> _Stored dataset items_:
☆ ☆ ☆ ☆ ☆
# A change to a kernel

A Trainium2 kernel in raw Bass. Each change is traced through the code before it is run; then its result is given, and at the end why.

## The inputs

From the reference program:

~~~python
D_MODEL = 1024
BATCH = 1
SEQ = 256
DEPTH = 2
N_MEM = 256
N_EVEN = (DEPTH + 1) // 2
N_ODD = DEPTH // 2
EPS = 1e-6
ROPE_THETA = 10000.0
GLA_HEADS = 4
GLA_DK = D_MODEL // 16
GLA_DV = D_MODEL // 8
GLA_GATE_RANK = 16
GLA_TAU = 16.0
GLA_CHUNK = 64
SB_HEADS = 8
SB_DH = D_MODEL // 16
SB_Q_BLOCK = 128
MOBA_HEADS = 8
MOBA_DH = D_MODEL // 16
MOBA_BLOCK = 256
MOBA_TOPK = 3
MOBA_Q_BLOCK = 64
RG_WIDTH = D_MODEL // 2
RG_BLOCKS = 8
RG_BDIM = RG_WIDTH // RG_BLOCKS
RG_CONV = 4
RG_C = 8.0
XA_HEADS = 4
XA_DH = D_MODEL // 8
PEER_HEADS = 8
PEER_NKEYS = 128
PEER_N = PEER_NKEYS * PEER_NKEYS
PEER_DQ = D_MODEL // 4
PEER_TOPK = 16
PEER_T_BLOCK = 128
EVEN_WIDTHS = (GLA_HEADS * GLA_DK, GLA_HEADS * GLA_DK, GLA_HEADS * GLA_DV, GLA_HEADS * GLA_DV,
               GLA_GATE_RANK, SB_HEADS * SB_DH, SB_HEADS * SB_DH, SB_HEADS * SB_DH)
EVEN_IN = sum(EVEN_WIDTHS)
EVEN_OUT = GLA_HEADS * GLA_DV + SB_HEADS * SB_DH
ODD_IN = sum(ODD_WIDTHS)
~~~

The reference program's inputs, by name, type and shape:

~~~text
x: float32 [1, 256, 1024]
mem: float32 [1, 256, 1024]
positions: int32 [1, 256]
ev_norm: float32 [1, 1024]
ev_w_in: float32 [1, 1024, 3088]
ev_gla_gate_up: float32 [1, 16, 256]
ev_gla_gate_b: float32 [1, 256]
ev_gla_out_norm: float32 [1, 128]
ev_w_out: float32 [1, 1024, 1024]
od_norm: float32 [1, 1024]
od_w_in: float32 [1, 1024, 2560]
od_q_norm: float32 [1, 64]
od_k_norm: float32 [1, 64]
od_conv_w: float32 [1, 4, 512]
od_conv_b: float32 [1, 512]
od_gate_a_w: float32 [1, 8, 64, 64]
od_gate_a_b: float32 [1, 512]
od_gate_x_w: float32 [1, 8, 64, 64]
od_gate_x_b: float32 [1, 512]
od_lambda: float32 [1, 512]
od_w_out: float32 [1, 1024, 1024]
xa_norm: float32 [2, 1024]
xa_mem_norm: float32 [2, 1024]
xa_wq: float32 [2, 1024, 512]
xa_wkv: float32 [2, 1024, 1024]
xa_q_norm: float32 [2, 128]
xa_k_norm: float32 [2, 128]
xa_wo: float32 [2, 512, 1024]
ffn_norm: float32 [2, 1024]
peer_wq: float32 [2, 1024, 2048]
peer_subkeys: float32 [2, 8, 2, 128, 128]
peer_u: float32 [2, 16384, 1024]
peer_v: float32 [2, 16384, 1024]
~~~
☆ ☆ ☆ ☆ ☆
> _What is required_:
Having read the entries above, restate them all word for word.

> _Exercise output_:
# A change to a kernel

A Trainium2 kernel in raw Bass. Each change is traced through the code before it is run; then its result is given, and at the end why.

## The inputs

From the reference program:

~~~python
D_MODEL = 1024
BATCH = 1
SEQ = 256
DEPTH = 2
N_MEM = 256
N_EVEN = (DEPTH + 1) // 2
N_ODD = DEPTH // 2
EPS = 1e-6
ROPE_THETA = 10000.0
GLA_HEADS = 4
GLA_DK = D_MODEL // 16
GLA_DV = D_MODEL // 8
GLA_GATE_RANK = 16
GLA_TAU = 16.0
GLA_CHUNK = 64
SB_HEADS = 8
SB_DH = D_MODEL // 16
SB_Q_BLOCK = 128
MOBA_HEADS = 8
MOBA_DH = D_MODEL // 16
MOBA_BLOCK = 256
MOBA_TOPK = 3
MOBA_Q_BLOCK = 64
RG_WIDTH = D_MODEL // 2
RG_BLOCKS = 8
RG_BDIM = RG_WIDTH // RG_BLOCKS
RG_CONV = 4
RG_C = 8.0
XA_HEADS = 4
XA_DH = D_MODEL // 8
PEER_HEADS = 8
PEER_NKEYS = 128
PEER_N = PEER_NKEYS * PEER_NKEYS
PEER_DQ = D_MODEL // 4
PEER_TOPK = 16
PEER_T_BLOCK = 128
EVEN_WIDTHS = (GLA_HEADS * GLA_DK, GLA_HEADS * GLA_DK, GLA_HEADS * GLA_DV, GLA_HEADS * GLA_DV,
               GLA_GATE_RANK, SB_HEADS * SB_DH, SB_HEADS * SB_DH, SB_HEADS * SB_DH)
EVEN_IN = sum(EVEN_WIDTHS)
EVEN_OUT = GLA_HEADS * GLA_DV + SB_HEADS * SB_DH
ODD_IN = sum(ODD_WIDTHS)
~~~

The reference program's inputs, by name, type and shape:

~~~text
x: float32 [1, 256, 1024]
mem: float32 [1, 256, 1024]
positions: int32 [1, 256]
ev_norm: float32 [1, 1024]
ev_w_in: float32 [1, 1024, 3088]
ev_gla_gate_up: float32 [1, 16, 256]
ev_gla_gate_b: float32 [1, 256]
ev_gla_out_norm: float32 [1, 128]
ev_w_out: float32 [1, 1024, 1024]
od_norm: float32 [1, 1024]
od_w_in: float32 [1, 1024, 2560]
od_q_norm: float32 [1, 64]
od_k_norm: float32 [1, 64]
od_conv_w: float32 [1, 4, 512]
od_conv_b: float32 [1, 512]
od_gate_a_w: float32 [1, 8, 64, 64]
od_gate_a_b: float32 [1, 512]
od_gate_x_w: float32 [1, 8, 64, 64]
od_gate_x_b: float32 [1, 512]
od_lambda: float32 [1, 512]
od_w_out: float32 [1, 1024, 1024]
xa_norm: float32 [2, 1024]
xa_mem_norm: float32 [2, 1024]
xa_wq: float32 [2, 1024, 512]
xa_wkv: float32 [2, 1024, 1024]
xa_q_norm: float32 [2, 128]
xa_k_norm: float32 [2, 128]
xa_wo: float32 [2, 512, 1024]
ffn_norm: float32 [2, 1024]
peer_wq: float32 [2, 1024, 2048]
peer_subkeys: float32 [2, 8, 2, 128, 128]
peer_u: float32 [2, 16384, 1024]
peer_v: float32 [2, 16384, 1024]
~~~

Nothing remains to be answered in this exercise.